**Task objective**
Find "D_FF_DENSE = 2816" and "cb_start = np.clip(np.arange(n_cb)" in the records below. Copy the lines holding them and every line between, exactly, and no others.

**Recorded data**

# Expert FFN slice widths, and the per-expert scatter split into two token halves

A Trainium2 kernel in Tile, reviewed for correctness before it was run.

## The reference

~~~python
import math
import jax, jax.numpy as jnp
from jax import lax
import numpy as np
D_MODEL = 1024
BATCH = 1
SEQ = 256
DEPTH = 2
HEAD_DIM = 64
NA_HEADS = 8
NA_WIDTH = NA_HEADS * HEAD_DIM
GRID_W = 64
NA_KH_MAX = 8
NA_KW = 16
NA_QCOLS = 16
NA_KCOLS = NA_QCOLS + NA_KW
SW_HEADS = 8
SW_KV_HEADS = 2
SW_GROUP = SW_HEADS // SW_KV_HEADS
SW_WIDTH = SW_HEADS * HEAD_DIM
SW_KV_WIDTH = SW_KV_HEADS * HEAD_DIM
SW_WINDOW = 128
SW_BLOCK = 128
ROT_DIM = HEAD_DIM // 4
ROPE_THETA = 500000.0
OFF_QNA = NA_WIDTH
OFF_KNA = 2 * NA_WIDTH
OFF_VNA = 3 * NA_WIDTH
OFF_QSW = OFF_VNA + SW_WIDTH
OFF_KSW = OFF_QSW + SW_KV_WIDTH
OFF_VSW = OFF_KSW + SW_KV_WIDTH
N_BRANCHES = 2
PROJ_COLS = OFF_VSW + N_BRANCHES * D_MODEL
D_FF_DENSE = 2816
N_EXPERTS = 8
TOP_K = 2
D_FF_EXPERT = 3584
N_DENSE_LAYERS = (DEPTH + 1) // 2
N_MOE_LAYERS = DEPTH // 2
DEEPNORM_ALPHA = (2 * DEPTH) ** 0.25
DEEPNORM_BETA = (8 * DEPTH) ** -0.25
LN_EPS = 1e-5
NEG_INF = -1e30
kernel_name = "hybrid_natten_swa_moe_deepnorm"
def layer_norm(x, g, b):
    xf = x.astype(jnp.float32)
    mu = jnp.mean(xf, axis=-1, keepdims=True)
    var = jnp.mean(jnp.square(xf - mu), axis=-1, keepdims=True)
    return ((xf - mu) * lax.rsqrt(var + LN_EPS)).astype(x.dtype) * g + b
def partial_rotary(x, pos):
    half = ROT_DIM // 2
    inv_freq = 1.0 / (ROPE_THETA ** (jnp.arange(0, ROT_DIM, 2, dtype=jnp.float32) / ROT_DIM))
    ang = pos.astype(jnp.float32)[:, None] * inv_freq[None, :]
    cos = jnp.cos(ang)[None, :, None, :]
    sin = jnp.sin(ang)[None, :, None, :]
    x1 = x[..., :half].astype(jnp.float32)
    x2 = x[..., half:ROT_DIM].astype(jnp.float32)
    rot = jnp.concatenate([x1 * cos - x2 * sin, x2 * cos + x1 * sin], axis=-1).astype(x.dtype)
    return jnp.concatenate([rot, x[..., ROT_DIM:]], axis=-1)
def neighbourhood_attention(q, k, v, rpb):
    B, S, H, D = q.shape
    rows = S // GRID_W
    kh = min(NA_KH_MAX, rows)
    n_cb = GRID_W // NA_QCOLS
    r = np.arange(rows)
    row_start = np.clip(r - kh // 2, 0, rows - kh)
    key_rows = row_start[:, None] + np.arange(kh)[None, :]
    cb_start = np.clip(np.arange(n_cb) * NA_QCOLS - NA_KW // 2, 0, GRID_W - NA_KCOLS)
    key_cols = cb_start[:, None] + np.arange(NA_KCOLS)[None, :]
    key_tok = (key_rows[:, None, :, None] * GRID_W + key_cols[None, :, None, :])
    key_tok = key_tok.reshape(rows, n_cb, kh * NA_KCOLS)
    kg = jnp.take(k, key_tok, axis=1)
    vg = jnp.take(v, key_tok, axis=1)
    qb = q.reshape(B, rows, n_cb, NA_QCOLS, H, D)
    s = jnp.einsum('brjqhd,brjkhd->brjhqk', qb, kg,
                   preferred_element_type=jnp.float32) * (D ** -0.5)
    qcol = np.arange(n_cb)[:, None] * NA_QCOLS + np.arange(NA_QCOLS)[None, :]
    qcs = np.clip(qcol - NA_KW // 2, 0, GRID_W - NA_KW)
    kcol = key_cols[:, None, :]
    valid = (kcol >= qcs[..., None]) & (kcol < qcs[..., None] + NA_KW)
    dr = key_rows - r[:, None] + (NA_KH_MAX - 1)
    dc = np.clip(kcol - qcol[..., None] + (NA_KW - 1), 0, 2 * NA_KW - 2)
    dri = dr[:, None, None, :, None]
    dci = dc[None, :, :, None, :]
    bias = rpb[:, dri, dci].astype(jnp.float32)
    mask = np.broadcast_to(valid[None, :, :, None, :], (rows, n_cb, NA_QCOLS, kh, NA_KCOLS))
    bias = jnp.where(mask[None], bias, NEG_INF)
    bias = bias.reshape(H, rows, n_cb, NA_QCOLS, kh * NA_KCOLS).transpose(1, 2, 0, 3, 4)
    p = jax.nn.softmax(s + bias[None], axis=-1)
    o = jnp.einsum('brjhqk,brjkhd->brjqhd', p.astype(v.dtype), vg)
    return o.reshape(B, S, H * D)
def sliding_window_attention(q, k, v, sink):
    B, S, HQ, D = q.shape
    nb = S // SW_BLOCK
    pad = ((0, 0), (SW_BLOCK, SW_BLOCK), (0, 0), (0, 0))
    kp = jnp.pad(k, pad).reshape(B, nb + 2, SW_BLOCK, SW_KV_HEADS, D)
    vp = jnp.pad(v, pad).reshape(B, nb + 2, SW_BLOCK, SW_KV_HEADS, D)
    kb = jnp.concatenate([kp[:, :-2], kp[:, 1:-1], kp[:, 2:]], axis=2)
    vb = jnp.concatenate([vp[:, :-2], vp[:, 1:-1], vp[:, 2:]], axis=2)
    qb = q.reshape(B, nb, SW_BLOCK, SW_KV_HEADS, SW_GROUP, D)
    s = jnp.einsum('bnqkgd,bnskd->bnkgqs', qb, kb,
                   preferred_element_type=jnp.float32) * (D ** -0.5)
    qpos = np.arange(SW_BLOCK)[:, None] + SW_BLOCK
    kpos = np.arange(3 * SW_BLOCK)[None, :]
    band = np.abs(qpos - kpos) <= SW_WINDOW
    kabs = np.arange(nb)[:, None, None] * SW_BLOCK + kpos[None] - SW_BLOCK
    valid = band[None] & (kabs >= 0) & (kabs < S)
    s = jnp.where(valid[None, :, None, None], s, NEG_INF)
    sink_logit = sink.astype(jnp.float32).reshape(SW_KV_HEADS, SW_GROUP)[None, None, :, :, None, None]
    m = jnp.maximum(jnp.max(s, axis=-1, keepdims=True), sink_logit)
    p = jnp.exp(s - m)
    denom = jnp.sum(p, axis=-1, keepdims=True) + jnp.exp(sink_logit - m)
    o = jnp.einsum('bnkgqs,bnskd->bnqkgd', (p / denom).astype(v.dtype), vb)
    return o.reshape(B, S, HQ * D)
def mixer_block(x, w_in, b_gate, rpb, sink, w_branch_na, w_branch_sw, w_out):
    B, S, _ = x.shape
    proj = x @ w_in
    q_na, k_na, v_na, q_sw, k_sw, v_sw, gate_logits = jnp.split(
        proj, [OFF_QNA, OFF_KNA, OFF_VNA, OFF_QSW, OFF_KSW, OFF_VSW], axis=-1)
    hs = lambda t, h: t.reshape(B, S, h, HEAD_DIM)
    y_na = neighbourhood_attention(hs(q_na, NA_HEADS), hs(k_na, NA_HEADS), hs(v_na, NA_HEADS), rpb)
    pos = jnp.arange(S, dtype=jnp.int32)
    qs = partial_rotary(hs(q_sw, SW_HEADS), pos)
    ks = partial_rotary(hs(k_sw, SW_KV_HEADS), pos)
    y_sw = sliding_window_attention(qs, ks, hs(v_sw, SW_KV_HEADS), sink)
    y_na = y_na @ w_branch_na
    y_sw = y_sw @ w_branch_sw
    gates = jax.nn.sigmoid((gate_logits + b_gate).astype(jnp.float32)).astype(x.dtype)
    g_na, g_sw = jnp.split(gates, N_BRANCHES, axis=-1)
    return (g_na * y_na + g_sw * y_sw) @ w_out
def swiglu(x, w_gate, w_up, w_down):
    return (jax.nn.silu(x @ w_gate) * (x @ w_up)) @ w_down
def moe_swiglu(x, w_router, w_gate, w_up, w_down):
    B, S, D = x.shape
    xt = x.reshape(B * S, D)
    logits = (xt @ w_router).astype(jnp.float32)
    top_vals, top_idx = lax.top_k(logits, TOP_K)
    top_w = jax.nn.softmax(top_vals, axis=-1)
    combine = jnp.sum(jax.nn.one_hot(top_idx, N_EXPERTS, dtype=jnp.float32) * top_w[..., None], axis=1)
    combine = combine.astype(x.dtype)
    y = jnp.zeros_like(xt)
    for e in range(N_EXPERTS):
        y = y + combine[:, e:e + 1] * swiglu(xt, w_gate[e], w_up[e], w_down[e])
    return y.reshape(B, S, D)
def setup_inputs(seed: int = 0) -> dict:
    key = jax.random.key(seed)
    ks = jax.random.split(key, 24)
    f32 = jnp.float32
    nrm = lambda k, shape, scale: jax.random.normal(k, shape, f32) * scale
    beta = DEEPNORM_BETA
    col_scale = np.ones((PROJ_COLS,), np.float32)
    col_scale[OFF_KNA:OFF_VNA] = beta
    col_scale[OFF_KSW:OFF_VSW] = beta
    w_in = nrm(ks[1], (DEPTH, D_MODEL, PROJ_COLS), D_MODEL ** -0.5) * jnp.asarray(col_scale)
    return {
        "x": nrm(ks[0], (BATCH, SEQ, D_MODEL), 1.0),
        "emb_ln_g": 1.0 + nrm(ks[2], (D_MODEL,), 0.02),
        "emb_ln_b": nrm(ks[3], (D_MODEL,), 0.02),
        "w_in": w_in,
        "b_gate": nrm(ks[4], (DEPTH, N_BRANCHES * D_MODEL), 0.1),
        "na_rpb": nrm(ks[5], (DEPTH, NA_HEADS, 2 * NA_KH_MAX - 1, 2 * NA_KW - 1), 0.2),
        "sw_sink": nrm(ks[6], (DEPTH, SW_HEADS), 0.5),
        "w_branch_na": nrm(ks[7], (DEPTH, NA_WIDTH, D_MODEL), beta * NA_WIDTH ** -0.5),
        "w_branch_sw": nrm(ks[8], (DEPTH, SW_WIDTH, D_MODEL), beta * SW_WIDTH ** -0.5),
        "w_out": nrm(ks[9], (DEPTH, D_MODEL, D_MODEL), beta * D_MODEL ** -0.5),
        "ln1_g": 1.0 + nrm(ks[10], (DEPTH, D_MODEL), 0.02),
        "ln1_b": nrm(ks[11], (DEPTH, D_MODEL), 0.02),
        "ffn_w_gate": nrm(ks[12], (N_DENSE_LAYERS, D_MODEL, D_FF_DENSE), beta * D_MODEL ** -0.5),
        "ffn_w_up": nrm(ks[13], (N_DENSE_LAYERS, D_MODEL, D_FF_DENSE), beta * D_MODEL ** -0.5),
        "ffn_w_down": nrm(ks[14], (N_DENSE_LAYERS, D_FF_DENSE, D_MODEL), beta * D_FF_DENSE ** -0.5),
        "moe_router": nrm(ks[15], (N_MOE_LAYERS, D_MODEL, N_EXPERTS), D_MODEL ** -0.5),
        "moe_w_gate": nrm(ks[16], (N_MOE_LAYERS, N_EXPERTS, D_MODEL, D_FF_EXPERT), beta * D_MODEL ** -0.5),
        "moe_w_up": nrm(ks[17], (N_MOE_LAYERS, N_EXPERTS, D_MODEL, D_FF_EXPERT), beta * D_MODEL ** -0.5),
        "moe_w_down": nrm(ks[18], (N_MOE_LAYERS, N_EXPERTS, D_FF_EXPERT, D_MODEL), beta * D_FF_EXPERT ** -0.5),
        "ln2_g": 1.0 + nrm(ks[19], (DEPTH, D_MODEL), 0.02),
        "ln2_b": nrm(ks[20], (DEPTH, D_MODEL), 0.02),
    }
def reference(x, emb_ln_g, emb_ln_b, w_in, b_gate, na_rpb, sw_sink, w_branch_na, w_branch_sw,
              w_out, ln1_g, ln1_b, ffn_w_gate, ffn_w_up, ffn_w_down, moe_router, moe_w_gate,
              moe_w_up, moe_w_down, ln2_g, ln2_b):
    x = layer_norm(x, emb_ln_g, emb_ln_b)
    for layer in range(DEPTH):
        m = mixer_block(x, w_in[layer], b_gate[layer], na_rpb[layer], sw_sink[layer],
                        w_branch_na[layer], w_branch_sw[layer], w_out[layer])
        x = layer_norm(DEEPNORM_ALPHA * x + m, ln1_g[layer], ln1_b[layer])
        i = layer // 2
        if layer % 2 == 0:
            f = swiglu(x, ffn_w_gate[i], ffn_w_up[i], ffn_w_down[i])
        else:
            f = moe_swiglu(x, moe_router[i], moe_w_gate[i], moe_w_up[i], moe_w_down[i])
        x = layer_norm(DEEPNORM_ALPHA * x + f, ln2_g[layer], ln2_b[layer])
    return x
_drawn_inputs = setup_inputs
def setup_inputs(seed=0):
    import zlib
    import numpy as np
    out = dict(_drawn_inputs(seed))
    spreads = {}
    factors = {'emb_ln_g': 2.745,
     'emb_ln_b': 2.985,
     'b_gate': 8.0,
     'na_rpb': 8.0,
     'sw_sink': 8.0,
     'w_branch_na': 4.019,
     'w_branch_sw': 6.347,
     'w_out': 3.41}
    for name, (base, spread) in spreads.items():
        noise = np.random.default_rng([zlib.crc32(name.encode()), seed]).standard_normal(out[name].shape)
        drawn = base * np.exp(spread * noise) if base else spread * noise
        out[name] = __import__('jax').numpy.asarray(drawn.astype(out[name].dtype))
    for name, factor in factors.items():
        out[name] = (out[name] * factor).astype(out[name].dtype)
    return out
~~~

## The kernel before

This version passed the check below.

**Response box**
D_FF_DENSE = 2816
N_EXPERTS = 8
TOP_K = 2
D_FF_EXPERT = 3584
N_DENSE_LAYERS = (DEPTH + 1) // 2
N_MOE_LAYERS = DEPTH // 2
DEEPNORM_ALPHA = (2 * DEPTH) ** 0.25
DEEPNORM_BETA = (8 * DEPTH) ** -0.25
LN_EPS = 1e-5
NEG_INF = -1e30
kernel_name = "hybrid_natten_swa_moe_deepnorm"
def layer_norm(x, g, b):
    xf = x.astype(jnp.float32)
    mu = jnp.mean(xf, axis=-1, keepdims=True)
    var = jnp.mean(jnp.square(xf - mu), axis=-1, keepdims=True)
    return ((xf - mu) * lax.rsqrt(var + LN_EPS)).astype(x.dtype) * g + b
def partial_rotary(x, pos):
    half = ROT_DIM // 2
    inv_freq = 1.0 / (ROPE_THETA ** (jnp.arange(0, ROT_DIM, 2, dtype=jnp.float32) / ROT_DIM))
    ang = pos.astype(jnp.float32)[:, None] * inv_freq[None, :]
    cos = jnp.cos(ang)[None, :, None, :]
    sin = jnp.sin(ang)[None, :, None, :]
    x1 = x[..., :half].astype(jnp.float32)
    x2 = x[..., half:ROT_DIM].astype(jnp.float32)
    rot = jnp.concatenate([x1 * cos - x2 * sin, x2 * cos + x1 * sin], axis=-1).astype(x.dtype)
    return jnp.concatenate([rot, x[..., ROT_DIM:]], axis=-1)
def neighbourhood_attention(q, k, v, rpb):
    B, S, H, D = q.shape
    rows = S // GRID_W
    kh = min(NA_KH_MAX, rows)
    n_cb = GRID_W // NA_QCOLS
    r = np.arange(rows)
    row_start = np.clip(r - kh // 2, 0, rows - kh)
    key_rows = row_start[:, None] + np.arange(kh)[None, :]
    cb_start = np.clip(np.arange(n_cb) * NA_QCOLS - NA_KW // 2, 0, GRID_W - NA_KCOLS)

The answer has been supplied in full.